- _Records provided_:
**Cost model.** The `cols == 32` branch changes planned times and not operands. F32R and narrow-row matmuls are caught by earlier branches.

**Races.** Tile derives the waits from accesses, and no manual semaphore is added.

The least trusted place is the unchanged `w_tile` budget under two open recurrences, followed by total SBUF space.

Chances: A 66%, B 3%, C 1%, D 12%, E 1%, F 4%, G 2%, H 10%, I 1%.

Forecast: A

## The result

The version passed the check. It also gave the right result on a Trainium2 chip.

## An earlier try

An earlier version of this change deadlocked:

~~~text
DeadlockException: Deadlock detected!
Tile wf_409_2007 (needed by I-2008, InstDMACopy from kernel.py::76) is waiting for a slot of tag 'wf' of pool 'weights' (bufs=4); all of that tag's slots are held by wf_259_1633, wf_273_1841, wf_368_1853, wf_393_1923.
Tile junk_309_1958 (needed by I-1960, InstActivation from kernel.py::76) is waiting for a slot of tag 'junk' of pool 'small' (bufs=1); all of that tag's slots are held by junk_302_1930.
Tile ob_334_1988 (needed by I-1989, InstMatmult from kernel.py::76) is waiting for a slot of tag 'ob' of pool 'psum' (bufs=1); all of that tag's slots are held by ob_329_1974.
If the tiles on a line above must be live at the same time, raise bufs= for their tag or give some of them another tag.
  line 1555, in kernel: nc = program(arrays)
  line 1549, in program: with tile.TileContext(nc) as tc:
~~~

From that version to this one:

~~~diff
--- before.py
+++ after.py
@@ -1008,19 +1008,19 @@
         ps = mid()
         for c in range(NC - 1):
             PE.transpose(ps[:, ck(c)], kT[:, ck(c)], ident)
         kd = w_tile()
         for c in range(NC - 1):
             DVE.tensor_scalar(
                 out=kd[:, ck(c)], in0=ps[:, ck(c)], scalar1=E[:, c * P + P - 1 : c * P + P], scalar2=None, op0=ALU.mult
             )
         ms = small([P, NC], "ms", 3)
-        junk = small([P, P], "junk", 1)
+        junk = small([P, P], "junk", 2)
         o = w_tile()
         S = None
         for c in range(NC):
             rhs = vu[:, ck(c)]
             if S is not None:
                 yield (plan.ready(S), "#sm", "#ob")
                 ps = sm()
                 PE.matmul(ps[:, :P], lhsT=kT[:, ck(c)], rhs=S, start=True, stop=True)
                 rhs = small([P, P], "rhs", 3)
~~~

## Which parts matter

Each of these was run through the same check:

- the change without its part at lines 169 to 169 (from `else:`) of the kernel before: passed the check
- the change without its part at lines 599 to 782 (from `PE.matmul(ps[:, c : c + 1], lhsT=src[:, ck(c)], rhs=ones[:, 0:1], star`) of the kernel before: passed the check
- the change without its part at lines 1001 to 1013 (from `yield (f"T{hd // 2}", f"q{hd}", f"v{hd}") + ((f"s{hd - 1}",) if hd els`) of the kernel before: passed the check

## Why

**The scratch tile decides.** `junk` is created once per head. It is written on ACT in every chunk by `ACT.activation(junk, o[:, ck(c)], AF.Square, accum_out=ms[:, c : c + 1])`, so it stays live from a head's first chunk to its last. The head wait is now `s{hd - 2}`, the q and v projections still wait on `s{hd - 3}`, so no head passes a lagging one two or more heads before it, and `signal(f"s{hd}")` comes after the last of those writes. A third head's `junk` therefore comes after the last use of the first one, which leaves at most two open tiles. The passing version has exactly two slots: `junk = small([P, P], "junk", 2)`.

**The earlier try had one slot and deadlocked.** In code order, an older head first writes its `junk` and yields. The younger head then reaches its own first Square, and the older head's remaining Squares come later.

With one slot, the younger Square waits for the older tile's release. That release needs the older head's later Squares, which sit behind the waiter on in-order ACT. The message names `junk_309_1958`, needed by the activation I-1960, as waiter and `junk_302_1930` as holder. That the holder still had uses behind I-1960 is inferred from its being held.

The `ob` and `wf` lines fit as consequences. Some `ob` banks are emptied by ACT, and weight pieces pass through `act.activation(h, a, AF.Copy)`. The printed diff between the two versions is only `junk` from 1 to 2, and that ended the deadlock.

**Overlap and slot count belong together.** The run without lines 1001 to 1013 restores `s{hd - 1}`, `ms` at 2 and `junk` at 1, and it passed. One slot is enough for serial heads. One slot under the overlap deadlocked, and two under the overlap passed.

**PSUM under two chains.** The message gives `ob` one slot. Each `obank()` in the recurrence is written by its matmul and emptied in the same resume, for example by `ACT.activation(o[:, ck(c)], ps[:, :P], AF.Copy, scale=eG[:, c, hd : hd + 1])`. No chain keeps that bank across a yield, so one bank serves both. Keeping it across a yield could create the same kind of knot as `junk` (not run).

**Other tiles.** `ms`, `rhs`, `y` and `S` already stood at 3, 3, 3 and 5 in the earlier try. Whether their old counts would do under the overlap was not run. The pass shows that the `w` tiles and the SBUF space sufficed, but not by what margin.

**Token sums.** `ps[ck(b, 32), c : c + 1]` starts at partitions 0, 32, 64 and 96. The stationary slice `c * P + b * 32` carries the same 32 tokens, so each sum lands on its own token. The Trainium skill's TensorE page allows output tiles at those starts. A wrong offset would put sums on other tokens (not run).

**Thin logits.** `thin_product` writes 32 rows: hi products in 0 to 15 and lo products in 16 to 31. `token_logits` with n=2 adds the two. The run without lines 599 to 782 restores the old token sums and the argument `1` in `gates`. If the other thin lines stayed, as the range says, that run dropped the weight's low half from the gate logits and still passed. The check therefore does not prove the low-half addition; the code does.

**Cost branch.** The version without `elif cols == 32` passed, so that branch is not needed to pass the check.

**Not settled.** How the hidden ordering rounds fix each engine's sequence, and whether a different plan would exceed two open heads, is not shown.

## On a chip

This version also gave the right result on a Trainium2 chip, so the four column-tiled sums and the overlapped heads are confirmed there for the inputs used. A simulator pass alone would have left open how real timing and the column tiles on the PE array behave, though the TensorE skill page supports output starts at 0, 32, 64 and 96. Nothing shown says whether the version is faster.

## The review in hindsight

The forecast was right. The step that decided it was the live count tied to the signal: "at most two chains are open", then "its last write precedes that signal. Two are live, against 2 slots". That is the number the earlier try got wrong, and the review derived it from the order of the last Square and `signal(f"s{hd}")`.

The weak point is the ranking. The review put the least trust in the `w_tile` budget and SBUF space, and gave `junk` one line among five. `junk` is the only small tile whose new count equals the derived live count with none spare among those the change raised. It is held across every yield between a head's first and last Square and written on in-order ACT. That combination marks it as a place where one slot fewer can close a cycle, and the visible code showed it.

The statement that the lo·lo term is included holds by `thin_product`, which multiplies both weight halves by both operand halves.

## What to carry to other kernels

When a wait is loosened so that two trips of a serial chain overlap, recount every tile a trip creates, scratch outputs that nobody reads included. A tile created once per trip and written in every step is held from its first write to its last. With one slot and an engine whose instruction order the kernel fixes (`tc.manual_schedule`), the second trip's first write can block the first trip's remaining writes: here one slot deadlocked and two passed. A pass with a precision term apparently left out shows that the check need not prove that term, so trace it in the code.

- _Task directions_:
For each line of the entries that contains the word "through", make a copy.

- _Answer section_:
Each of these was run through the same check:
The `ob` and `wf` lines fit as consequences. Some `ob` banks are emptied by ACT, and weight pieces pass through `act.activation(h, a, AF.Copy)`. The printed diff between the two versions is only `junk` from 1 to 2, and that ended the deadlock.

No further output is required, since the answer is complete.